WHAT YOU SHOULD DO: Lines with "stays": pull these out of the listing below.

SUPPLIED MATERIAL:
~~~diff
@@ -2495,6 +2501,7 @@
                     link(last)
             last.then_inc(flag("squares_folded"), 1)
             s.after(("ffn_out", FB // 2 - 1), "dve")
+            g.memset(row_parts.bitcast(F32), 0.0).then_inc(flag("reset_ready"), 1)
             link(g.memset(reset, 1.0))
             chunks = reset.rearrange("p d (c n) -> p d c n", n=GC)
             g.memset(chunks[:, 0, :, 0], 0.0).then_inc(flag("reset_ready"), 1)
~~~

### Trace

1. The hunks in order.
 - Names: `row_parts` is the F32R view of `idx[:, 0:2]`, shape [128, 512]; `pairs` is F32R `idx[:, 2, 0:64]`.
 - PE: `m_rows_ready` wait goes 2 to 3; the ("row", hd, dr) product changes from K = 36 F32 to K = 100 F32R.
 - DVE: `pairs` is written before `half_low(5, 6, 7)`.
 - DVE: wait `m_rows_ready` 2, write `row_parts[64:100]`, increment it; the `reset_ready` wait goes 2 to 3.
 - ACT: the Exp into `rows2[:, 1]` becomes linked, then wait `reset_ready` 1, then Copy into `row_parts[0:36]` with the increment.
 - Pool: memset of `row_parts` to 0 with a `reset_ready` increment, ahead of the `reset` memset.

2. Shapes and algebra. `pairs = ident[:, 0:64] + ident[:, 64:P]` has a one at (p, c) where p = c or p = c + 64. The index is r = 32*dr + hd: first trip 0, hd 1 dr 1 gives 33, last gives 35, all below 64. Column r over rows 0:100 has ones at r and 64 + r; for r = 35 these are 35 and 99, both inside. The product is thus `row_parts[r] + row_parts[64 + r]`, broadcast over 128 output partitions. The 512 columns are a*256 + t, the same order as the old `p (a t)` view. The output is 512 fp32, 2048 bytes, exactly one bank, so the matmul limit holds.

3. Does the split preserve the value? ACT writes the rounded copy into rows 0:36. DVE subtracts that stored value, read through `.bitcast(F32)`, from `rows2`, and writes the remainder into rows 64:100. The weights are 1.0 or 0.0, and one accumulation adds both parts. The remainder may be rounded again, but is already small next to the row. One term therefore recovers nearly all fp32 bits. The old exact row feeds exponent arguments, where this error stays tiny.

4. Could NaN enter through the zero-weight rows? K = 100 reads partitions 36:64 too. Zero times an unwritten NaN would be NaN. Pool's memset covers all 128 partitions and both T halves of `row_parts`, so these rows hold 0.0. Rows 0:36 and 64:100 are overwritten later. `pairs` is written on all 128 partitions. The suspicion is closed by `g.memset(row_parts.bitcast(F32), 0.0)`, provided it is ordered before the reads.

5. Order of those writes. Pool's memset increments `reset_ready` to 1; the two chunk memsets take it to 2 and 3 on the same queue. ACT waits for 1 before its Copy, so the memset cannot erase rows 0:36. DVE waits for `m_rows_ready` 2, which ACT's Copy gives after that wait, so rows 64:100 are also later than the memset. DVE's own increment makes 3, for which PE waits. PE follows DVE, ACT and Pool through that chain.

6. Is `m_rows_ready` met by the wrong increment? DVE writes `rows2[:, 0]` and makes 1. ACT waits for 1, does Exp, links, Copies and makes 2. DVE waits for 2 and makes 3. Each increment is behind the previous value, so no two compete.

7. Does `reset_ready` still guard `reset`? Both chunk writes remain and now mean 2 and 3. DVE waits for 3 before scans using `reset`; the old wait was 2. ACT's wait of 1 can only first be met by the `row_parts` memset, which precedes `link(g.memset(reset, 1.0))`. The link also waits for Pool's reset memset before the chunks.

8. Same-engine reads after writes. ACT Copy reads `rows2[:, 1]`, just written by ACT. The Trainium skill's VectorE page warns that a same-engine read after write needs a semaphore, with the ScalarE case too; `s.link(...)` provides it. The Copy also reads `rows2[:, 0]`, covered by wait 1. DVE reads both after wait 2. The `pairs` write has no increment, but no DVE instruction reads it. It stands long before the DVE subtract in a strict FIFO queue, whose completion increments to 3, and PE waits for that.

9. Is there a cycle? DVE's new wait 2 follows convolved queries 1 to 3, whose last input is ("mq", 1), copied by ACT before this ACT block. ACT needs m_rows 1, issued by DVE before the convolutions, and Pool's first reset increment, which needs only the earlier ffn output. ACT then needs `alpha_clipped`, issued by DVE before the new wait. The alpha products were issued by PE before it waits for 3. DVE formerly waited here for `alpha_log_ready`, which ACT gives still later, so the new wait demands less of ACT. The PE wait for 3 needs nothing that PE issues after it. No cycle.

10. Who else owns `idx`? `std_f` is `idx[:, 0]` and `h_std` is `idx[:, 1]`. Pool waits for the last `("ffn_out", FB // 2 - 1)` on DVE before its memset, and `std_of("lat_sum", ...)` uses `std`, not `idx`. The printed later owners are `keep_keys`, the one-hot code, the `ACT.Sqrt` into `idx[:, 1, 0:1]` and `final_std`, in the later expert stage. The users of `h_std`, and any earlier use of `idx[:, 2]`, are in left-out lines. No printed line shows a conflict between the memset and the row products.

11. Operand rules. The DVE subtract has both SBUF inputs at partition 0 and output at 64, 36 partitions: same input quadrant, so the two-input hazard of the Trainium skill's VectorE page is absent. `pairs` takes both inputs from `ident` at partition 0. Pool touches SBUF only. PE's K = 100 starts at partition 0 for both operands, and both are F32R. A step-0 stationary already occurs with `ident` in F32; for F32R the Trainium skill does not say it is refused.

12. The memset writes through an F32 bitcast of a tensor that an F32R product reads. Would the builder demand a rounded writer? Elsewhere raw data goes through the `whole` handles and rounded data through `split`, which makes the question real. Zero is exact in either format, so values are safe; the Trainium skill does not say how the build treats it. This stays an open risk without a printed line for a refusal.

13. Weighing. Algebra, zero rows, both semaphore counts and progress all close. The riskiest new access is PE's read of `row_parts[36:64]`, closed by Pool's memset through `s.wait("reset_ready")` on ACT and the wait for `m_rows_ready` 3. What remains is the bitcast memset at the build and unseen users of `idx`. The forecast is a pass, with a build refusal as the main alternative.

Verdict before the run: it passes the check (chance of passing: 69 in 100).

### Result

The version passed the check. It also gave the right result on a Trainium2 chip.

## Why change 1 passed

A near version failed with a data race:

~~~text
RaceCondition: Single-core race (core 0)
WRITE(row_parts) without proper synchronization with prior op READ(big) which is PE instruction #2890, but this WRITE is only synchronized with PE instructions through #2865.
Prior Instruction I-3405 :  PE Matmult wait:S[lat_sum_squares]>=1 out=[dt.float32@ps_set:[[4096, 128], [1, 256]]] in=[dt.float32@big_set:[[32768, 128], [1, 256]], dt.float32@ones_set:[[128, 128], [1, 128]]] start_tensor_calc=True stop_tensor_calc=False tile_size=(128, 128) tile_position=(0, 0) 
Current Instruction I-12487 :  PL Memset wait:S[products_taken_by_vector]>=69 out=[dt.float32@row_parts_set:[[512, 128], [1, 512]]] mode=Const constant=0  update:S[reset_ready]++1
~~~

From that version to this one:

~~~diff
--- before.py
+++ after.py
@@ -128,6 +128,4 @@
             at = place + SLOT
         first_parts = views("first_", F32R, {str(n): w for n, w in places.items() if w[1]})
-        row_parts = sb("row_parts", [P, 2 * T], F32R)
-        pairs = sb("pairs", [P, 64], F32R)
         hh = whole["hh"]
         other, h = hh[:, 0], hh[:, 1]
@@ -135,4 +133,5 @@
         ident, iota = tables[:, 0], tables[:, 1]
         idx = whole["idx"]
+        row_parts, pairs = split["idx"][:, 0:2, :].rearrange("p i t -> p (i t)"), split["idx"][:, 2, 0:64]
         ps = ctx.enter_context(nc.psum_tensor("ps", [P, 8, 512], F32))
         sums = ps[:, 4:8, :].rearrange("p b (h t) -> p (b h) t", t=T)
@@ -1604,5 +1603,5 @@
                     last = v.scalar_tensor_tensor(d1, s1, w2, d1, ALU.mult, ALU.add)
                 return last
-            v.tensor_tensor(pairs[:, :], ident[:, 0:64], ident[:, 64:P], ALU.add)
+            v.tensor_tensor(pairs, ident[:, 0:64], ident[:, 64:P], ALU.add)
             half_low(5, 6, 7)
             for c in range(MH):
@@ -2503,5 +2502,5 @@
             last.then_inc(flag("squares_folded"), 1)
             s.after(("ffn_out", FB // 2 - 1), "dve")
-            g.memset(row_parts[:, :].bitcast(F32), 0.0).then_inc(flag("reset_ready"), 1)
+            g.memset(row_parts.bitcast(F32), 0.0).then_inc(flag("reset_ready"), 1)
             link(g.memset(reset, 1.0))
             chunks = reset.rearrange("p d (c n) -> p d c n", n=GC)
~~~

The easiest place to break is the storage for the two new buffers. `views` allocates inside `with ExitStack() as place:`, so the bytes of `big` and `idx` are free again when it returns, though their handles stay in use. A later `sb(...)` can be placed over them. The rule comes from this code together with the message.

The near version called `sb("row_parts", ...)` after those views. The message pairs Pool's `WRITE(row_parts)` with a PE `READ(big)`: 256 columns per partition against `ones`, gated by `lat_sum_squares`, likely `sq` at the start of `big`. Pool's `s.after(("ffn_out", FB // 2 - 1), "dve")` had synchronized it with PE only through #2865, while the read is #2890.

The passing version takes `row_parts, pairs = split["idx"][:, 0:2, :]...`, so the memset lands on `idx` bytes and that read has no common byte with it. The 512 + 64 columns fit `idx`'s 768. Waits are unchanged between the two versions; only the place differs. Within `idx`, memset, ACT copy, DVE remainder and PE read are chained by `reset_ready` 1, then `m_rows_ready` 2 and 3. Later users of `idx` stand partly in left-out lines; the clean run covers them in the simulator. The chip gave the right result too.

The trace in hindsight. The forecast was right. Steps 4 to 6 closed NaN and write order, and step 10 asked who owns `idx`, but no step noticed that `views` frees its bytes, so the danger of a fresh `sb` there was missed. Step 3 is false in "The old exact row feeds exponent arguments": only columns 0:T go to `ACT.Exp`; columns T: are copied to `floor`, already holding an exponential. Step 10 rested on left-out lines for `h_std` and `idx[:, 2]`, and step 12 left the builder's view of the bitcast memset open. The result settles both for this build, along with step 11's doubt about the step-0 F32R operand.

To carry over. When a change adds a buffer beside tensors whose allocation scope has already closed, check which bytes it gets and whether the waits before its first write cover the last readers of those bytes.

==

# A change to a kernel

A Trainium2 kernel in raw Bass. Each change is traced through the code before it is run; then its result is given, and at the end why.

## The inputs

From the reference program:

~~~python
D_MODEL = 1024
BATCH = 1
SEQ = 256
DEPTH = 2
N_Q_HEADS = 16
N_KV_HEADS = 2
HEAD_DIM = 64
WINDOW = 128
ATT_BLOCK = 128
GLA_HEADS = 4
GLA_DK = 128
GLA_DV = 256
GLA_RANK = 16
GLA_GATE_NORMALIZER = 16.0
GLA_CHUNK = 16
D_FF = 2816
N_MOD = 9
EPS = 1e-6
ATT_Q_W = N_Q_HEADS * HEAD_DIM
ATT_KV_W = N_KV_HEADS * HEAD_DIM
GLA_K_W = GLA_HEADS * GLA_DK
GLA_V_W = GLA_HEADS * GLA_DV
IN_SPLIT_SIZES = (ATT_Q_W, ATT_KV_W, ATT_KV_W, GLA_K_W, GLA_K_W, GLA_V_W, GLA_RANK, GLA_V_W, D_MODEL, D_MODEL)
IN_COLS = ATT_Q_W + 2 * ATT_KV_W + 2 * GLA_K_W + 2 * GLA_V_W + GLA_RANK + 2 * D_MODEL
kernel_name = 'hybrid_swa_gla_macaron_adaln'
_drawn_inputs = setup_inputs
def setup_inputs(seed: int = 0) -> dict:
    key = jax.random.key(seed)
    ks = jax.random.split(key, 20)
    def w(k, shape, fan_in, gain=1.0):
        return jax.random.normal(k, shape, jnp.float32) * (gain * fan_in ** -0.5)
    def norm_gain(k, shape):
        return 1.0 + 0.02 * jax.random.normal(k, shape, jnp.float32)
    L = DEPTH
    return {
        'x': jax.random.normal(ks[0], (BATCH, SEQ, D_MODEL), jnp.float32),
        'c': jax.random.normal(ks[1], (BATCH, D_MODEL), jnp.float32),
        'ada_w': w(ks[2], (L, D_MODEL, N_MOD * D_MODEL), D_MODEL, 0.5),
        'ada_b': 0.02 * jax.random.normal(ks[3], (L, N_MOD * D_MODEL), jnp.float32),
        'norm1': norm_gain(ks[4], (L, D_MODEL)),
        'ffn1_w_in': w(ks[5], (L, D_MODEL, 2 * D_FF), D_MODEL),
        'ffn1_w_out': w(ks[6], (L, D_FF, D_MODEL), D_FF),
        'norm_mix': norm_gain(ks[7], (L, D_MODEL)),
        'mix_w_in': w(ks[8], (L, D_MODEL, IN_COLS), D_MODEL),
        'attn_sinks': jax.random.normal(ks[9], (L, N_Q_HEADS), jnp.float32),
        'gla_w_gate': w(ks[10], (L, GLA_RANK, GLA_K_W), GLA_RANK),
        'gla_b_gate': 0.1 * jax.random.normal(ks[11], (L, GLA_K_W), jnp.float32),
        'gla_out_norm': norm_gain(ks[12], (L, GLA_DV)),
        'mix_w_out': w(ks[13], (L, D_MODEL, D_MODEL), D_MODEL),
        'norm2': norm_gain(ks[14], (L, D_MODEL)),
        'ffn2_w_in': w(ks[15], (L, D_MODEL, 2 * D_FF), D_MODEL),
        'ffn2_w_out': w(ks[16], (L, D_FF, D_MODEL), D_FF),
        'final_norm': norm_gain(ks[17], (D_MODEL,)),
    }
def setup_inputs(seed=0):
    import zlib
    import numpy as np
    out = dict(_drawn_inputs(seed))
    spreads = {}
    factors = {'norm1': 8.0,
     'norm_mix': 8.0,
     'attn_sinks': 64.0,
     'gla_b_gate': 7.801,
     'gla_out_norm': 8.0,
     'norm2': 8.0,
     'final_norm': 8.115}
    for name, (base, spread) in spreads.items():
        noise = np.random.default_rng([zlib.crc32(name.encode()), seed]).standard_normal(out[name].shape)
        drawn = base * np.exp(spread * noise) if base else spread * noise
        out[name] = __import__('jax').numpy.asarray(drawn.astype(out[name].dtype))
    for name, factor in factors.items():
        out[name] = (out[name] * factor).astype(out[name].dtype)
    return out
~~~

FINISHED TASK:
3. Does the split preserve the value? ACT writes the rounded copy into rows 0:36. DVE subtracts that stored value, read through `.bitcast(F32)`, from `rows2`, and writes the remainder into rows 64:100. The weights are 1.0 or 0.0, and one accumulation adds both parts. The remainder may be rounded again, but is already small next to the row. One term therefore recovers nearly all fp32 bits. The old exact row feeds exponent arguments, where this error stays tiny.
12. The memset writes through an F32 bitcast of a tensor that an F32R product reads. Would the builder demand a rounded writer? Elsewhere raw data goes through the `whole` handles and rounded data through `split`, which makes the question real. Zero is exact in either format, so values are safe; the Trainium skill does not say how the build treats it. This stays an open risk without a printed line for a refusal.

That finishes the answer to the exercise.